Task statement ▸
Provide an exact copy of the lines from the beginning of the records through the line that includes "## The diff under test", and of no others.

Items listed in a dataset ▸

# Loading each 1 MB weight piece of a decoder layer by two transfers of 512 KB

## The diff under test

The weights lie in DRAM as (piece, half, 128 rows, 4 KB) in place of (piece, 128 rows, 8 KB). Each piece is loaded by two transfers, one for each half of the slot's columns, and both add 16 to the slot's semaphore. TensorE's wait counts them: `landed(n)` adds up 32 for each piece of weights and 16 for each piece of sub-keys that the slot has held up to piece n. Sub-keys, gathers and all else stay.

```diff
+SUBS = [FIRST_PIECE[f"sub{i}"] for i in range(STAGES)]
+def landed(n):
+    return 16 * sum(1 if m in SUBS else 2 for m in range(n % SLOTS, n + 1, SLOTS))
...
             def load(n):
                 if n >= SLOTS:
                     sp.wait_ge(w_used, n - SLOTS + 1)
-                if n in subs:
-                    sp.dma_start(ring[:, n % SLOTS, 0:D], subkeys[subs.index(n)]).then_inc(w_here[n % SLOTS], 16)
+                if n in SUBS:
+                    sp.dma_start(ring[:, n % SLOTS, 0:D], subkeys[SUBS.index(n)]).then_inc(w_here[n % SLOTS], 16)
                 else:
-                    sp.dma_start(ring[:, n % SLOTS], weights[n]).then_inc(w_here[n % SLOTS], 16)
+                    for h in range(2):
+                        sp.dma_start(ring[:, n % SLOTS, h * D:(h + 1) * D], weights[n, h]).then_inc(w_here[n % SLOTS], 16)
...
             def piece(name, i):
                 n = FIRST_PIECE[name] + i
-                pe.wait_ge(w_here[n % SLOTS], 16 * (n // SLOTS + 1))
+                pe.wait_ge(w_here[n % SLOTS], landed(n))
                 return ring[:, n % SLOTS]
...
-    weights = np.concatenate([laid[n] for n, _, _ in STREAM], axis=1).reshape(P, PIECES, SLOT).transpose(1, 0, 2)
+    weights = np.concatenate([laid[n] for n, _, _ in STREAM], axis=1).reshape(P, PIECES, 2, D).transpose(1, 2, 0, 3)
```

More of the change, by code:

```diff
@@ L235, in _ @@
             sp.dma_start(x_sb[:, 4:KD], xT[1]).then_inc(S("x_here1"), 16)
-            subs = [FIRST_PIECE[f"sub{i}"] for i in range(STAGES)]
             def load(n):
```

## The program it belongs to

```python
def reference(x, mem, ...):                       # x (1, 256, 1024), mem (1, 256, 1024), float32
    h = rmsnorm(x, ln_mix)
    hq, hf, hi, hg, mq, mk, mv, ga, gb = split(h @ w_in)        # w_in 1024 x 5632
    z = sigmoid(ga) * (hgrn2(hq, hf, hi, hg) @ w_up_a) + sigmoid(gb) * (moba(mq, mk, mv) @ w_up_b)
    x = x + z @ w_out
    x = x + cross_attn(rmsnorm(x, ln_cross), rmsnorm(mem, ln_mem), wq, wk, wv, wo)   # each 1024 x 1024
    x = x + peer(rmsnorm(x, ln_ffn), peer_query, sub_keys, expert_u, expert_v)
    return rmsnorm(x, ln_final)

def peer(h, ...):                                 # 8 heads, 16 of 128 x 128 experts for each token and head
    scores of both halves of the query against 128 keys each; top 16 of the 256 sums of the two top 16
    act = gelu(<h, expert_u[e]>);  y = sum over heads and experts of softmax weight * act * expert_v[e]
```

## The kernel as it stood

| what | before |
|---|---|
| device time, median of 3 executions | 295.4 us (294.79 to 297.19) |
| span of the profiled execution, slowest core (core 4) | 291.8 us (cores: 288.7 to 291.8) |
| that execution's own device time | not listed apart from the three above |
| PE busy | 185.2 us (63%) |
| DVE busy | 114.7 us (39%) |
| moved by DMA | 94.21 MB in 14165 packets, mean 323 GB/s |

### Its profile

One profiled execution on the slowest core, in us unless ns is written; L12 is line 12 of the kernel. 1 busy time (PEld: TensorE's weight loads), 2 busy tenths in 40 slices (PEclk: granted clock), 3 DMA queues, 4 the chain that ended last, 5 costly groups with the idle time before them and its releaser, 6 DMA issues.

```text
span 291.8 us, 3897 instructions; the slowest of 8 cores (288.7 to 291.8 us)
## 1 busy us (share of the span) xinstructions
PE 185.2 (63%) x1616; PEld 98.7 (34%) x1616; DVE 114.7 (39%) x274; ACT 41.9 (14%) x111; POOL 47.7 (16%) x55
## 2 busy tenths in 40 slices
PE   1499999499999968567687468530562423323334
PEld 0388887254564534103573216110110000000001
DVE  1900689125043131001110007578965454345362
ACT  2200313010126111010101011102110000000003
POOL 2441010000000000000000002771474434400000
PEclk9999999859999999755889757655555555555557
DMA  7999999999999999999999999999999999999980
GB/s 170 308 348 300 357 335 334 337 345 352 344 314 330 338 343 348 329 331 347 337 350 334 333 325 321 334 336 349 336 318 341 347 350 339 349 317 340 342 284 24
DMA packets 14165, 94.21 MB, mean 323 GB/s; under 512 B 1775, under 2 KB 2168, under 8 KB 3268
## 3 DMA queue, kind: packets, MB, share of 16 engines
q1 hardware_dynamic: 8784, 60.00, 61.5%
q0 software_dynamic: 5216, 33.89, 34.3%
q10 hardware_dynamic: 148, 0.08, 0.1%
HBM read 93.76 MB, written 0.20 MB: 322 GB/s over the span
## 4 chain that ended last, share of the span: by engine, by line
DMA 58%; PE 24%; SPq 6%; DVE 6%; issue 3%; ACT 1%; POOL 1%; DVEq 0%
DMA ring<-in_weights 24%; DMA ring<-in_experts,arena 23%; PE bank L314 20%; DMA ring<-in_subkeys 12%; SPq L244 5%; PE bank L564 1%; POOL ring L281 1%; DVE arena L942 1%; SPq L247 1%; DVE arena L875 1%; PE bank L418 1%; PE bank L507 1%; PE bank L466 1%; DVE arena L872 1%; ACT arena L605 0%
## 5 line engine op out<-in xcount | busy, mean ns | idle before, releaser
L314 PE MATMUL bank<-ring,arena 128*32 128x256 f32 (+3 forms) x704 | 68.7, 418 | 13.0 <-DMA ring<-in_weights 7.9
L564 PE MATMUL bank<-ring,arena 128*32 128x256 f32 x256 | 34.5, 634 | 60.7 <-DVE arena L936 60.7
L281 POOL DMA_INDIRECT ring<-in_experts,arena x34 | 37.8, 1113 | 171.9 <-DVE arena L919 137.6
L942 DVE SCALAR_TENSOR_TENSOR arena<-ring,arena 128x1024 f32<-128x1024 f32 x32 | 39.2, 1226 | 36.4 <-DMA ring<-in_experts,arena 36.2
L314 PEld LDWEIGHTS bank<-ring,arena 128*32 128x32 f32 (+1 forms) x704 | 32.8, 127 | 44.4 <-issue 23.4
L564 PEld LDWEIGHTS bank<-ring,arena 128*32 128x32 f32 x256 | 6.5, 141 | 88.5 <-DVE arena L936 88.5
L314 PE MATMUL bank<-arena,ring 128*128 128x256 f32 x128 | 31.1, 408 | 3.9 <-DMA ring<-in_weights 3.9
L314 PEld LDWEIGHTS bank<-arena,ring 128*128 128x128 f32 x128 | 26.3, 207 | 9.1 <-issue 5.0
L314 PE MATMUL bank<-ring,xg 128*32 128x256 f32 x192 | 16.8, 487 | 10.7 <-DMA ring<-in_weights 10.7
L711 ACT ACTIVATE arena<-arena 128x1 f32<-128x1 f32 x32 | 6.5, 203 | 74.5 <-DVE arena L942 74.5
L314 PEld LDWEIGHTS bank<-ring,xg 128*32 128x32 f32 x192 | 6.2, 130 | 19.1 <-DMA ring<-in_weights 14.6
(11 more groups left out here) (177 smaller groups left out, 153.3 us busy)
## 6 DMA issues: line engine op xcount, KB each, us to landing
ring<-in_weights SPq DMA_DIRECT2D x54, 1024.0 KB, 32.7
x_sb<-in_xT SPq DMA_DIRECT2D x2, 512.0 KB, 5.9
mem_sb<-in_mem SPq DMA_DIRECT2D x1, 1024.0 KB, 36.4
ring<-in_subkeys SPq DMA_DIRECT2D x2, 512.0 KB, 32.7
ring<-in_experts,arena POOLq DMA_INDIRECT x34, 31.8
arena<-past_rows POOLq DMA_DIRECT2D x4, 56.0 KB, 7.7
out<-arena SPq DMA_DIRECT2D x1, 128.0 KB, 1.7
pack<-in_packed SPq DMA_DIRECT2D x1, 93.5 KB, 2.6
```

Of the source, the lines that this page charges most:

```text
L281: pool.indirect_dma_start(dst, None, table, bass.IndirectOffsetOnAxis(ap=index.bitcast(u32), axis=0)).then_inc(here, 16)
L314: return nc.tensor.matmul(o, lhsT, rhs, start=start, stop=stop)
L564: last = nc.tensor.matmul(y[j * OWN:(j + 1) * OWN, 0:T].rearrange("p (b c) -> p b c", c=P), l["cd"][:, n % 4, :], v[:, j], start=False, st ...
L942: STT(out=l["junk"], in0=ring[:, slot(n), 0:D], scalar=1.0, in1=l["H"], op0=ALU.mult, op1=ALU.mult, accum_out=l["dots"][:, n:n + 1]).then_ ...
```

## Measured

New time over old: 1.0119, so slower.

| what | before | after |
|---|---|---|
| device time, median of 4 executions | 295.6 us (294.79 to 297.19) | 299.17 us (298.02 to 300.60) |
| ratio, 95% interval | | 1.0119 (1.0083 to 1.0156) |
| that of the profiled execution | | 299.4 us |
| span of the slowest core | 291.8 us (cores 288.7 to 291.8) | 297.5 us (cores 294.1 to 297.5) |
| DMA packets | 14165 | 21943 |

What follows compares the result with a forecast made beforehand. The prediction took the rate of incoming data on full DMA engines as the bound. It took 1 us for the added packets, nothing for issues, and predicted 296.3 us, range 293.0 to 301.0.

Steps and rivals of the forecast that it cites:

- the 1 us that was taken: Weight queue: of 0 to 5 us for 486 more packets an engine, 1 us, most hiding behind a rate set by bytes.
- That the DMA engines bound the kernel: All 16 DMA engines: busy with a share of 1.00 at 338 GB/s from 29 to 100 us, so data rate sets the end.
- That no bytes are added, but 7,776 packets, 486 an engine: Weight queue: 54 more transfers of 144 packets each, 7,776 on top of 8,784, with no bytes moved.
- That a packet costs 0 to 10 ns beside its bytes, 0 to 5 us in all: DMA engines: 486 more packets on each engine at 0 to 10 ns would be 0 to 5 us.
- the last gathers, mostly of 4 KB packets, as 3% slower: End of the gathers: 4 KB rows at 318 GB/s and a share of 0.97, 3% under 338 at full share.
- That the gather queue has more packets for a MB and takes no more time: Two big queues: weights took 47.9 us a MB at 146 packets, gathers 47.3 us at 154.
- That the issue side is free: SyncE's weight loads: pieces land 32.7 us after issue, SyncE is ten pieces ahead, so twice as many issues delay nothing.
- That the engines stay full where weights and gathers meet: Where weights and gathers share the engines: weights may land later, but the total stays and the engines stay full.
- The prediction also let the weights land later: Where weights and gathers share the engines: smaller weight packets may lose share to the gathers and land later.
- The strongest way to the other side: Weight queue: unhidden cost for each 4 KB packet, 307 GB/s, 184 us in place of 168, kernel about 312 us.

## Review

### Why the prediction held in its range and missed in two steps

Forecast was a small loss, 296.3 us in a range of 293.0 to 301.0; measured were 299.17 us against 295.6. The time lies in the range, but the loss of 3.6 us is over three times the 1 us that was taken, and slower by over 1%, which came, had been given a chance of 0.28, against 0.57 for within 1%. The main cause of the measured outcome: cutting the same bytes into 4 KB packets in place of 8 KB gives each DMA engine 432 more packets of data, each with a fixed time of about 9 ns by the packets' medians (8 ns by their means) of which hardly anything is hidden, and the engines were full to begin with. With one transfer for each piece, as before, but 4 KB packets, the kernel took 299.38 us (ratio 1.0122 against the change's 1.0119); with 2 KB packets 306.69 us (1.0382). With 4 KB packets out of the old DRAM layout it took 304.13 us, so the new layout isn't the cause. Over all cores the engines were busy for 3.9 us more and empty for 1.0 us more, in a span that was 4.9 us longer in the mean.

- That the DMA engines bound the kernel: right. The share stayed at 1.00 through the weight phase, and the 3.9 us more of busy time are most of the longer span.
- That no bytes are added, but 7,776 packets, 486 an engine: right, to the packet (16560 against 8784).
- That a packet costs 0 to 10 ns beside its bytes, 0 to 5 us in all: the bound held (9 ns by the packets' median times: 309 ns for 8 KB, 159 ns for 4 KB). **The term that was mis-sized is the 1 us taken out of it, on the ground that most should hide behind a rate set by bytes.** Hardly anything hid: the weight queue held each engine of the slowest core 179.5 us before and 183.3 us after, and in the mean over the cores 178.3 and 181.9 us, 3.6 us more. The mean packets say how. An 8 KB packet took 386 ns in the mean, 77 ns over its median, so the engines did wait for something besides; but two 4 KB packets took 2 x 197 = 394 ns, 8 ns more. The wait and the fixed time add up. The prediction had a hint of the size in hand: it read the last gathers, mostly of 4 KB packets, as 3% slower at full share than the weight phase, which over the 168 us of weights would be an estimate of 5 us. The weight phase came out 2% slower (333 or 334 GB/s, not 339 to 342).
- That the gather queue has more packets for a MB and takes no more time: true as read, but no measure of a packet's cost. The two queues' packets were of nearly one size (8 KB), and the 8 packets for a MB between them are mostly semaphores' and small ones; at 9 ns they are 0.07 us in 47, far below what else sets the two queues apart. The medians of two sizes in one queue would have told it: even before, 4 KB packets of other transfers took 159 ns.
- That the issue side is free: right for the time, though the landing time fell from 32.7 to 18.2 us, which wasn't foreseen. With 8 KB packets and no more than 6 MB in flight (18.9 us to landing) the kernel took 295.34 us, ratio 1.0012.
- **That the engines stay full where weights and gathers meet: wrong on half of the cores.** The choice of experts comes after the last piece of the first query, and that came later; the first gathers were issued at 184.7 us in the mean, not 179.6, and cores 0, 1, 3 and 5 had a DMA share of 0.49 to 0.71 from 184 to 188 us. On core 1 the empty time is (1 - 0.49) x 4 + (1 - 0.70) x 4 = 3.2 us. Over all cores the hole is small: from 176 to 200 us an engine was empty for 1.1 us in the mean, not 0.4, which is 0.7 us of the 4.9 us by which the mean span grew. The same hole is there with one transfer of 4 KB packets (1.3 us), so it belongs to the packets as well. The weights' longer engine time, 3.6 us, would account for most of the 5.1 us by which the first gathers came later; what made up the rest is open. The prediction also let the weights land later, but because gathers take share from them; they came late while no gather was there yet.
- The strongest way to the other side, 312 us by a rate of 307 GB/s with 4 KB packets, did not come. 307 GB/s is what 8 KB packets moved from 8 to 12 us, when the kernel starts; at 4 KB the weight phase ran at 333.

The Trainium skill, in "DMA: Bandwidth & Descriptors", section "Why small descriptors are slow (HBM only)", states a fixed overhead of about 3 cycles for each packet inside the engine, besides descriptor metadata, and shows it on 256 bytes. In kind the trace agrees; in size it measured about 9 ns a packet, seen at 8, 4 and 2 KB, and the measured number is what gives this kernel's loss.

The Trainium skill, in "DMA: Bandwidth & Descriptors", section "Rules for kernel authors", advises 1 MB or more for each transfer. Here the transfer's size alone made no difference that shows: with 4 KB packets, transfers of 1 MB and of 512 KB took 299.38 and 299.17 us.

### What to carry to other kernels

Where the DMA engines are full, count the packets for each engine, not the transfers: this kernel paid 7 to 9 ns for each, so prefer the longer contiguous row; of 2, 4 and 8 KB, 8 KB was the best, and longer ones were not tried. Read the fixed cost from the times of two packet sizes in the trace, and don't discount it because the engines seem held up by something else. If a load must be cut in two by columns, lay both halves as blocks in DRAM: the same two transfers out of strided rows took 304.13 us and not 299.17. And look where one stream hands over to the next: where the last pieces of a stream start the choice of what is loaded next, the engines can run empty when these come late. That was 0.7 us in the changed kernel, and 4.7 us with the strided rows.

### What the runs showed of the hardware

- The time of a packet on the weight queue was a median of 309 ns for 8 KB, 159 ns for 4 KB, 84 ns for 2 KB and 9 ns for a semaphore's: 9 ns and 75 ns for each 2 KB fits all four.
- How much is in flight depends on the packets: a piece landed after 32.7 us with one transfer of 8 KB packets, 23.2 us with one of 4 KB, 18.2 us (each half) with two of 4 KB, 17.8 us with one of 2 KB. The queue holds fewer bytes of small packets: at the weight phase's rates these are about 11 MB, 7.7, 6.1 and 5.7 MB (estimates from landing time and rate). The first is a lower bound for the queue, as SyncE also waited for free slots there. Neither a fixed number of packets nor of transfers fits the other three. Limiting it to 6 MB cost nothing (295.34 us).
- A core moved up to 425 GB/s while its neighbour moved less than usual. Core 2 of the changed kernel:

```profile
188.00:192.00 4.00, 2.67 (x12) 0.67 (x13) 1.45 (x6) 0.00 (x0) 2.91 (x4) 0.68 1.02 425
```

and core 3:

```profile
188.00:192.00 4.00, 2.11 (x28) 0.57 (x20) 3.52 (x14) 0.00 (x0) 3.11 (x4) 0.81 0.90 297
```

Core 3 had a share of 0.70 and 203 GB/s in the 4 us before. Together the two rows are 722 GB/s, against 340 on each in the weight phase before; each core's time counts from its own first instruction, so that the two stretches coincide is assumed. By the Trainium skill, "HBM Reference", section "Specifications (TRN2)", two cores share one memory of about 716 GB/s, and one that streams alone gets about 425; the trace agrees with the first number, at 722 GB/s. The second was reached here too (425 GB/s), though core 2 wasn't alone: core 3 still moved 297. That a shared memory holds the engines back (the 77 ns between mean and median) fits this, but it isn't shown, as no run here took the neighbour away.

Task answer ▸
# Loading each 1 MB weight piece of a decoder layer by two transfers of 512 KB

## The diff under test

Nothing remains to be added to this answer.